• WORK REQUEST:
The lines below are to be quoted exactly, from the first through the one that contains "3. Weight load.".

===== RECORDS FOR THIS TASK

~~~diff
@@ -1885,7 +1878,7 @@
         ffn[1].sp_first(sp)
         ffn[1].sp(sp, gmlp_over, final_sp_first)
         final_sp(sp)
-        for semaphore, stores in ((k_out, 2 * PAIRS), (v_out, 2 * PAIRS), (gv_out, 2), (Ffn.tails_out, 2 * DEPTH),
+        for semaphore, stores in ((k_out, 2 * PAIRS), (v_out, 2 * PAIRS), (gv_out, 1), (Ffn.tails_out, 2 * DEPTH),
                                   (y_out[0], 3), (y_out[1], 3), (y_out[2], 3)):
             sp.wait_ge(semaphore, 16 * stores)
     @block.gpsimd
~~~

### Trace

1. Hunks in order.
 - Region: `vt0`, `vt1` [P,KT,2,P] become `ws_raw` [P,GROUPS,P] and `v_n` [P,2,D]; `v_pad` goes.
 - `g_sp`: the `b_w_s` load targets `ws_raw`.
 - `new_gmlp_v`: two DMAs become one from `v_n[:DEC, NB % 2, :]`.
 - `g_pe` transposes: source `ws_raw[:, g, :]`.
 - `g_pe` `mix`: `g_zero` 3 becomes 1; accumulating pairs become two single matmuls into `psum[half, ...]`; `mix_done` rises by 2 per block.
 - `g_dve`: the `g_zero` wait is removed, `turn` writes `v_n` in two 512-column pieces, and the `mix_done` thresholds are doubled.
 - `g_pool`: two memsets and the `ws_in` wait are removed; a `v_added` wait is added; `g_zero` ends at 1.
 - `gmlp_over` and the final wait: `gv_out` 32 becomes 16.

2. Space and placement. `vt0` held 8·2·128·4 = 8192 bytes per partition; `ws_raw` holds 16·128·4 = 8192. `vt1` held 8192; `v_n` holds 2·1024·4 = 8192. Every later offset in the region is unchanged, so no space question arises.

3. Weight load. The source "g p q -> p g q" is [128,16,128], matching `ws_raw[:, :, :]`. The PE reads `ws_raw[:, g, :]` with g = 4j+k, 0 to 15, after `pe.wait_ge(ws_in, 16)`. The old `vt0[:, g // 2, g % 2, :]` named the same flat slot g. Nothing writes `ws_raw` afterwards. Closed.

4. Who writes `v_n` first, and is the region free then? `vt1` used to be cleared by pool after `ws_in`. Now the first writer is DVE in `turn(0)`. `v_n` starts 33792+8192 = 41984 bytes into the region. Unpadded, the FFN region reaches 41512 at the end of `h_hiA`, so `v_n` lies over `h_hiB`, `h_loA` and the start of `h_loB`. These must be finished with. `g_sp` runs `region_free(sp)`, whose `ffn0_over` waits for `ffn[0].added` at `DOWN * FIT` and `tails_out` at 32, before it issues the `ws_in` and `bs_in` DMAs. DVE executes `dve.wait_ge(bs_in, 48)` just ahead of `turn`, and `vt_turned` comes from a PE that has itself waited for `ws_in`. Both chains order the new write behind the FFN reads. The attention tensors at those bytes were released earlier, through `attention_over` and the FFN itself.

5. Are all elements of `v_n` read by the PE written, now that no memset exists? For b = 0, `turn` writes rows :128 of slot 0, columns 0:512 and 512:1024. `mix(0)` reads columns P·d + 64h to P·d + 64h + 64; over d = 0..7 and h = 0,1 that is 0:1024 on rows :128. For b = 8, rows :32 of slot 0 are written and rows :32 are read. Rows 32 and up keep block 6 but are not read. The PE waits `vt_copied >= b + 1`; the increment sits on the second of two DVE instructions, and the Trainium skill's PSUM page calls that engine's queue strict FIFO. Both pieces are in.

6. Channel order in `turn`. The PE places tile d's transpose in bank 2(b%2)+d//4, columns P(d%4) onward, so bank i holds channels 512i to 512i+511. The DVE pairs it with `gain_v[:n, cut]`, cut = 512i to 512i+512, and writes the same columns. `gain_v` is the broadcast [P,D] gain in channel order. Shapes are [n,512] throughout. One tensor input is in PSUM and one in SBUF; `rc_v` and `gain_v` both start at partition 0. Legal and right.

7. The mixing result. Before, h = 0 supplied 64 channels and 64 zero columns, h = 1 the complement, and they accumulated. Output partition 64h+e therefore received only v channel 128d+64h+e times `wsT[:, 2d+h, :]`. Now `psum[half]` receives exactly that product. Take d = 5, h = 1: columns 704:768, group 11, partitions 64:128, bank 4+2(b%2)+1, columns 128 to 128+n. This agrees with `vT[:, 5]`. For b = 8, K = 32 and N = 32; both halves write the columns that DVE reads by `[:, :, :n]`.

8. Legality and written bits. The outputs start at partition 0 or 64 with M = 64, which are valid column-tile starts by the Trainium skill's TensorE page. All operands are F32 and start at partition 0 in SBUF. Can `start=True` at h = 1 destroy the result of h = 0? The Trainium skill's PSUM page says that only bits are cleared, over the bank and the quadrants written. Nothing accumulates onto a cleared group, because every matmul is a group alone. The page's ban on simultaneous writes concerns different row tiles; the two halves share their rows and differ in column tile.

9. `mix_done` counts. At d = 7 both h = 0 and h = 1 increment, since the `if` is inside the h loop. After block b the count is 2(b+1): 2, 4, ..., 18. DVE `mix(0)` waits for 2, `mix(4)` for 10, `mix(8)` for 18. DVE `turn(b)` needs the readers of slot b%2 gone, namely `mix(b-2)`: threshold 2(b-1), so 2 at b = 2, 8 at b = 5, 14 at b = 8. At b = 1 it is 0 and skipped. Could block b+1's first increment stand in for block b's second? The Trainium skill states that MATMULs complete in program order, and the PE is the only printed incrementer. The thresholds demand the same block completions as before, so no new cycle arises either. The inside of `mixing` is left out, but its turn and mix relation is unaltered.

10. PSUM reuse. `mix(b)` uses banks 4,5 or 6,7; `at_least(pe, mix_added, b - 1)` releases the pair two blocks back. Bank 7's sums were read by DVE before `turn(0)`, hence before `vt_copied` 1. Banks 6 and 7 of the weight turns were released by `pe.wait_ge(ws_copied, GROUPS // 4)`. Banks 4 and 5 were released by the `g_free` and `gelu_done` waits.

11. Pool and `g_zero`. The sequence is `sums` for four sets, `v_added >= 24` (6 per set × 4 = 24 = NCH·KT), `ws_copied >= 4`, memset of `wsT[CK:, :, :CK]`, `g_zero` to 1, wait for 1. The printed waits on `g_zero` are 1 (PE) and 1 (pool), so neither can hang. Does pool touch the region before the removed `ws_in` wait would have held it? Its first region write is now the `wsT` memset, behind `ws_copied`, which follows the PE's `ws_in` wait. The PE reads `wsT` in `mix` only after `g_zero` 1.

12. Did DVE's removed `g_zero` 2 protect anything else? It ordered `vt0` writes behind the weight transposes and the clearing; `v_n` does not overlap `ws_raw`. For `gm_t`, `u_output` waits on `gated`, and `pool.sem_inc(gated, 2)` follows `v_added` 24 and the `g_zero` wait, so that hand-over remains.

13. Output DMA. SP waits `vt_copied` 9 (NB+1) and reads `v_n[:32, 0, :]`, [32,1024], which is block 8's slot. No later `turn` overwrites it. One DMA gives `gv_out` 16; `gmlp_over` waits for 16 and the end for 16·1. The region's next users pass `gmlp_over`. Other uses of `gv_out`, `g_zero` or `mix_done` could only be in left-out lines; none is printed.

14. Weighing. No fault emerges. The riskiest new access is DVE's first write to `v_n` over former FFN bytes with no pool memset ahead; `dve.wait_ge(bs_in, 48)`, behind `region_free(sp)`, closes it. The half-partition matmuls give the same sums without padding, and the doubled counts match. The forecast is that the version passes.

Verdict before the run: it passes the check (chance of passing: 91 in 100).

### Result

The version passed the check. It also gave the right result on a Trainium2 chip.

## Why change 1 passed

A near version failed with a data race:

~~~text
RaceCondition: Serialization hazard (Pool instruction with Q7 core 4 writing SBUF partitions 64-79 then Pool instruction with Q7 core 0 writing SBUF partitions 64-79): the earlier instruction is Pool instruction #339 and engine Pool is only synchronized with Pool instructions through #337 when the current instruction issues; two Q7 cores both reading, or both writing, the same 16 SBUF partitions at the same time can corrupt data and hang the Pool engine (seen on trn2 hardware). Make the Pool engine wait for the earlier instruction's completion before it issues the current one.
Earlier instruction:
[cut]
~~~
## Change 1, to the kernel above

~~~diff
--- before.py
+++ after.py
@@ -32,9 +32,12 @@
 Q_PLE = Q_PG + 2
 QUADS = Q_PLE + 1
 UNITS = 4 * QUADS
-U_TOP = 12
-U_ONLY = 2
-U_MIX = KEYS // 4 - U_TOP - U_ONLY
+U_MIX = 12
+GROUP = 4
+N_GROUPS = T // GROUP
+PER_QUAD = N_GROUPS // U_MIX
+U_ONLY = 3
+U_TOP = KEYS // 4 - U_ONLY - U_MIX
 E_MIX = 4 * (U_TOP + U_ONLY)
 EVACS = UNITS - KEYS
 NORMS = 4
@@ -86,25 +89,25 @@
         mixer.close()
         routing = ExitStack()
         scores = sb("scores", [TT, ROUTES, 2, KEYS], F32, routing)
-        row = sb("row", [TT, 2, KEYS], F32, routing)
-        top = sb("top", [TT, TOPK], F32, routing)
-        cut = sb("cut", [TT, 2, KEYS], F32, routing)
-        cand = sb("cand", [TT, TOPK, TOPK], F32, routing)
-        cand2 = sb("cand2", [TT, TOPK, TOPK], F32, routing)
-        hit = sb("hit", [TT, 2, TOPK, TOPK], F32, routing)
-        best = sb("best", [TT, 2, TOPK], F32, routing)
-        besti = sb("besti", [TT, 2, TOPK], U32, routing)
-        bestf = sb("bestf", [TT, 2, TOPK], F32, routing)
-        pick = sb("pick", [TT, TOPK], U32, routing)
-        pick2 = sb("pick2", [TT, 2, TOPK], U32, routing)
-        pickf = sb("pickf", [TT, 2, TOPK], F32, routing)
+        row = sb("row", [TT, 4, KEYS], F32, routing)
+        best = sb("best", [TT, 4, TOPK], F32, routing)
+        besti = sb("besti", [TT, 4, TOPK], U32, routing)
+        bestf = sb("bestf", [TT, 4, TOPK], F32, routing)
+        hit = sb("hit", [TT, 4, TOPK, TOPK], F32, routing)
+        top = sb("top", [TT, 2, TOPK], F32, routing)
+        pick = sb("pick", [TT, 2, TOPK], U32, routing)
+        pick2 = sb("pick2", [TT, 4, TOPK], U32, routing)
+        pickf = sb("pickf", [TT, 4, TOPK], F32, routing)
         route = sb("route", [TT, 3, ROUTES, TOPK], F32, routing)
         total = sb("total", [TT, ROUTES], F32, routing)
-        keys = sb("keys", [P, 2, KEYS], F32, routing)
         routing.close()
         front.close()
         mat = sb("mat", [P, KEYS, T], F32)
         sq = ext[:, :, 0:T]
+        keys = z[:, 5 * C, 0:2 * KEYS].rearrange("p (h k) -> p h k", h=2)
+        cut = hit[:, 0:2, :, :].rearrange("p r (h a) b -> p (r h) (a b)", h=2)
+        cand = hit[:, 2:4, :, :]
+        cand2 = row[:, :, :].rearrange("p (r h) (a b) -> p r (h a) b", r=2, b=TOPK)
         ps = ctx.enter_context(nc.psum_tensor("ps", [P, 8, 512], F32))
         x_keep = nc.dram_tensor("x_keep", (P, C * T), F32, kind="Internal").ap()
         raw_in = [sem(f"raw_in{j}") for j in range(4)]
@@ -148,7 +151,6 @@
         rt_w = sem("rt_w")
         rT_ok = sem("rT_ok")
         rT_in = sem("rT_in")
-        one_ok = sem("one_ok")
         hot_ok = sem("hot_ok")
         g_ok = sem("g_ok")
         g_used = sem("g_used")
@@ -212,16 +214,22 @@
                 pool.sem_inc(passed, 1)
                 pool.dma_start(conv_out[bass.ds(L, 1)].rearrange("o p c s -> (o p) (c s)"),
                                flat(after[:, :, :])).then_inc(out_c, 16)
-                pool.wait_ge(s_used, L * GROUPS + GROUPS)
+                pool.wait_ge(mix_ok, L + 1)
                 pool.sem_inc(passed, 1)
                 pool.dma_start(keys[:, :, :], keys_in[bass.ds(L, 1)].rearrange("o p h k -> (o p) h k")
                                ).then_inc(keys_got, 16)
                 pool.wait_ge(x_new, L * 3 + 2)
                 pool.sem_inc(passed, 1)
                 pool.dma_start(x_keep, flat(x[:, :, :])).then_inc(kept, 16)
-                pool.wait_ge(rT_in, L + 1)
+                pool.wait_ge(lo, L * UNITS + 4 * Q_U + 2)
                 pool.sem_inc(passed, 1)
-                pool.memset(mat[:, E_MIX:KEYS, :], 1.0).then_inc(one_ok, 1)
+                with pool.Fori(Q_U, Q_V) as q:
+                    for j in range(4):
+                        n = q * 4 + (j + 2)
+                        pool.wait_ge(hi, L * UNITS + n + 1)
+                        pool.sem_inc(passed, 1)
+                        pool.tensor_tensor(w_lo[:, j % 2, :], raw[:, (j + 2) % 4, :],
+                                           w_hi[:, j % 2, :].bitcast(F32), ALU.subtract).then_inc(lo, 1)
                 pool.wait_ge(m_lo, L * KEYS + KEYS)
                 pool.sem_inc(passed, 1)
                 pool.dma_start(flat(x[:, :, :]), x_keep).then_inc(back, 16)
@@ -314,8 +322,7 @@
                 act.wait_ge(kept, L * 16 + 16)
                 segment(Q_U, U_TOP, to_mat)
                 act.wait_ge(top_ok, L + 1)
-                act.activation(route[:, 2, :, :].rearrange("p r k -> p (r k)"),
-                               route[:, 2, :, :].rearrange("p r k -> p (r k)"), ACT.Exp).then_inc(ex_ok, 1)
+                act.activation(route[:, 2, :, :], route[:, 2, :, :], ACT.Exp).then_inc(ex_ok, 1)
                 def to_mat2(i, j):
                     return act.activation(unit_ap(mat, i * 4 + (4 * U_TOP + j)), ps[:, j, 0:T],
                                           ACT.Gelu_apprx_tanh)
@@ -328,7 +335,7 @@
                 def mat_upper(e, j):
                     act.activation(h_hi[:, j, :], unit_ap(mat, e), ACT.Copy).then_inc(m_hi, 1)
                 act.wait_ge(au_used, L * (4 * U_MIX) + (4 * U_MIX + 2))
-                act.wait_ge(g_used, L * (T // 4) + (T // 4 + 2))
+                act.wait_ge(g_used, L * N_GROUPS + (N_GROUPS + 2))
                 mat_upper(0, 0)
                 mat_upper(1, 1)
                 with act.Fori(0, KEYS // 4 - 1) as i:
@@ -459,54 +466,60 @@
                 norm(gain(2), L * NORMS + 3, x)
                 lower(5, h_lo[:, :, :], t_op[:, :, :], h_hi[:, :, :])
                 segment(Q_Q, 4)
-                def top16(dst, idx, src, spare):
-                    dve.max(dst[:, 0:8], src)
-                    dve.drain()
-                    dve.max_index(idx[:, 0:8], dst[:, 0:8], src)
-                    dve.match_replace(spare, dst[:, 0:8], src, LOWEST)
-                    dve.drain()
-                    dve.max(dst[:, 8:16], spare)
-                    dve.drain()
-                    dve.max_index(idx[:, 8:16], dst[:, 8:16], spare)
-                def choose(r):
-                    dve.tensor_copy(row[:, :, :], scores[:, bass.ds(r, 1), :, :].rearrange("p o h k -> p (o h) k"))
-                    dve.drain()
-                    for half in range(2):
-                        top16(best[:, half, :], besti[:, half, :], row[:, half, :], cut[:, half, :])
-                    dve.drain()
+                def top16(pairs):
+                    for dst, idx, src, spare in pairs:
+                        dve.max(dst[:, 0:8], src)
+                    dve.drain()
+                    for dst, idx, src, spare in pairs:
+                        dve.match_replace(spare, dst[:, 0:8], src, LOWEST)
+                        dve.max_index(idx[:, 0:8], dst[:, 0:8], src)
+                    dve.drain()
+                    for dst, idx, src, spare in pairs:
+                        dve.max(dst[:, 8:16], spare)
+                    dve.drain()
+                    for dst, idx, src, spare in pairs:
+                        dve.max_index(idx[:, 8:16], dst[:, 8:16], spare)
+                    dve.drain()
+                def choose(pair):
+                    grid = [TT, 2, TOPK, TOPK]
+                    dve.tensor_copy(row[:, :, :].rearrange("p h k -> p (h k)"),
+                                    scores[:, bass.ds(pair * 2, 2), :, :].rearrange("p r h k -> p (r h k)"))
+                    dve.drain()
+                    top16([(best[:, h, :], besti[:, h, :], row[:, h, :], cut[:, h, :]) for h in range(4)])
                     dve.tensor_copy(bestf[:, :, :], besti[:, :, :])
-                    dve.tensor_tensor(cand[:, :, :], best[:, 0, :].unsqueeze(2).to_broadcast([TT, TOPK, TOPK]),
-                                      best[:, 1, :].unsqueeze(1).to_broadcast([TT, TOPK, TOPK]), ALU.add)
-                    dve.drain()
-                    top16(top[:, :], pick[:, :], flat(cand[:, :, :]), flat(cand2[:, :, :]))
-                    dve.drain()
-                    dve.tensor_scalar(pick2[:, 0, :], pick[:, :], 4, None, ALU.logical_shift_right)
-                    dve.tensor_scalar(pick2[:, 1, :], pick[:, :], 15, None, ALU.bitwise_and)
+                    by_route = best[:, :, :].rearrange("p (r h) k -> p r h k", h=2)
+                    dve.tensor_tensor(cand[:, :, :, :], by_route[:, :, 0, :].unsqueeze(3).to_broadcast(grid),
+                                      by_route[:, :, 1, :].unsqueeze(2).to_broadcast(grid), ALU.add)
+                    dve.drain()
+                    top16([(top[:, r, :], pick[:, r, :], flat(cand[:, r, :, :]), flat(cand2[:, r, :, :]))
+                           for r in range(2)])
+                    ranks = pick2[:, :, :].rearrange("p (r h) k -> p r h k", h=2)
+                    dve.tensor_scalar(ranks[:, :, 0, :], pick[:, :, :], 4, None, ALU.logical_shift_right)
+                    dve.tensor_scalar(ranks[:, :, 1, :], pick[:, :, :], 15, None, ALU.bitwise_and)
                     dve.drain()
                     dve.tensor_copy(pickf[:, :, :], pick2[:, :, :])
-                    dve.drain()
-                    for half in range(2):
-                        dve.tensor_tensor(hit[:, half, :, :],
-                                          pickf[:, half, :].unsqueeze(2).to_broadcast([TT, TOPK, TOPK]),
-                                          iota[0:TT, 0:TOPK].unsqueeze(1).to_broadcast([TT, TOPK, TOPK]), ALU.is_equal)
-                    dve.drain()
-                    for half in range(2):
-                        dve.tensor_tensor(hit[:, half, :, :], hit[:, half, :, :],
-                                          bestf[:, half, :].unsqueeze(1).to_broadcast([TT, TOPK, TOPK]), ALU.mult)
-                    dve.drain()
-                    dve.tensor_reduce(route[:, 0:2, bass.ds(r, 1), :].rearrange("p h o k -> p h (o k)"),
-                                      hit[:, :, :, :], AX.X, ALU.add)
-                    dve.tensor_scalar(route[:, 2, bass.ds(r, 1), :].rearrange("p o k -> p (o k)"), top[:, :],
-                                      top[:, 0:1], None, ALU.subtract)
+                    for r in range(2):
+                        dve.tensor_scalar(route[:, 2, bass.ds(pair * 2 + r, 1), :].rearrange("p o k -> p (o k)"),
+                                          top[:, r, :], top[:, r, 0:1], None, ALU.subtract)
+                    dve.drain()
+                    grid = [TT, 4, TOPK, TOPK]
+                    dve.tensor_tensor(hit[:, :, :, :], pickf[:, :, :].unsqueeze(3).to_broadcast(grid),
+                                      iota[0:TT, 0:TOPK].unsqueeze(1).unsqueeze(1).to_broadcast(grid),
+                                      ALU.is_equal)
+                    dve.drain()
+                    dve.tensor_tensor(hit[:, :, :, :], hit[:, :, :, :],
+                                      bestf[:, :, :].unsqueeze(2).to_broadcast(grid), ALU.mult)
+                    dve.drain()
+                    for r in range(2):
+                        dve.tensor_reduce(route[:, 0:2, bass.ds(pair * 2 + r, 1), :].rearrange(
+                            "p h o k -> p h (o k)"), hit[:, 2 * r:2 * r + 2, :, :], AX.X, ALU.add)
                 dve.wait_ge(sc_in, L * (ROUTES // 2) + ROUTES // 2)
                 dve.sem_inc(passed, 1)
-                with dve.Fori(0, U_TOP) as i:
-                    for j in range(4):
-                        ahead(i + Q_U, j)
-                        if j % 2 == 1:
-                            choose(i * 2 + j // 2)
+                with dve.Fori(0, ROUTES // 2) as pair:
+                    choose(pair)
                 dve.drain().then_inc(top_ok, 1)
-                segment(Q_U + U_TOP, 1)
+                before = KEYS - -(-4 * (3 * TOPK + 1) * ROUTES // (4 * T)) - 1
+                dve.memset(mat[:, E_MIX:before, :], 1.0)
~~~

==========

• REPLY TO THE TASK:
~~~diff
@@ -1885,7 +1878,7 @@
         ffn[1].sp_first(sp)
         ffn[1].sp(sp, gmlp_over, final_sp_first)
         final_sp(sp)
-        for semaphore, stores in ((k_out, 2 * PAIRS), (v_out, 2 * PAIRS), (gv_out, 2), (Ffn.tails_out, 2 * DEPTH),
+        for semaphore, stores in ((k_out, 2 * PAIRS), (v_out, 2 * PAIRS), (gv_out, 1), (Ffn.tails_out, 2 * DEPTH),
                                   (y_out[0], 3), (y_out[1], 3), (y_out[2], 3)):
             sp.wait_ge(semaphore, 16 * stores)
     @block.gpsimd
~~~

### Trace

1. Hunks in order.
 - Region: `vt0`, `vt1` [P,KT,2,P] become `ws_raw` [P,GROUPS,P] and `v_n` [P,2,D]; `v_pad` goes.
 - `g_sp`: the `b_w_s` load targets `ws_raw`.
 - `new_gmlp_v`: two DMAs become one from `v_n[:DEC, NB % 2, :]`.
 - `g_pe` transposes: source `ws_raw[:, g, :]`.
 - `g_pe` `mix`: `g_zero` 3 becomes 1; accumulating pairs become two single matmuls into `psum[half, ...]`; `mix_done` rises by 2 per block.
 - `g_dve`: the `g_zero` wait is removed, `turn` writes `v_n` in two 512-column pieces, and the `mix_done` thresholds are doubled.
 - `g_pool`: two memsets and the `ws_in` wait are removed; a `v_added` wait is added; `g_zero` ends at 1.
 - `gmlp_over` and the final wait: `gv_out` 32 becomes 16.

2. Space and placement. `vt0` held 8·2·128·4 = 8192 bytes per partition; `ws_raw` holds 16·128·4 = 8192. `vt1` held 8192; `v_n` holds 2·1024·4 = 8192. Every later offset in the region is unchanged, so no space question arises.

3. Weight load. The source "g p q -> p g q" is [128,16,128], matching `ws_raw[:, :, :]`. The PE reads `ws_raw[:, g, :]` with g = 4j+k, 0 to 15, after `pe.wait_ge(ws_in, 16)`. The old `vt0[:, g // 2, g % 2, :]` named the same flat slot g. Nothing writes `ws_raw` afterwards. Closed.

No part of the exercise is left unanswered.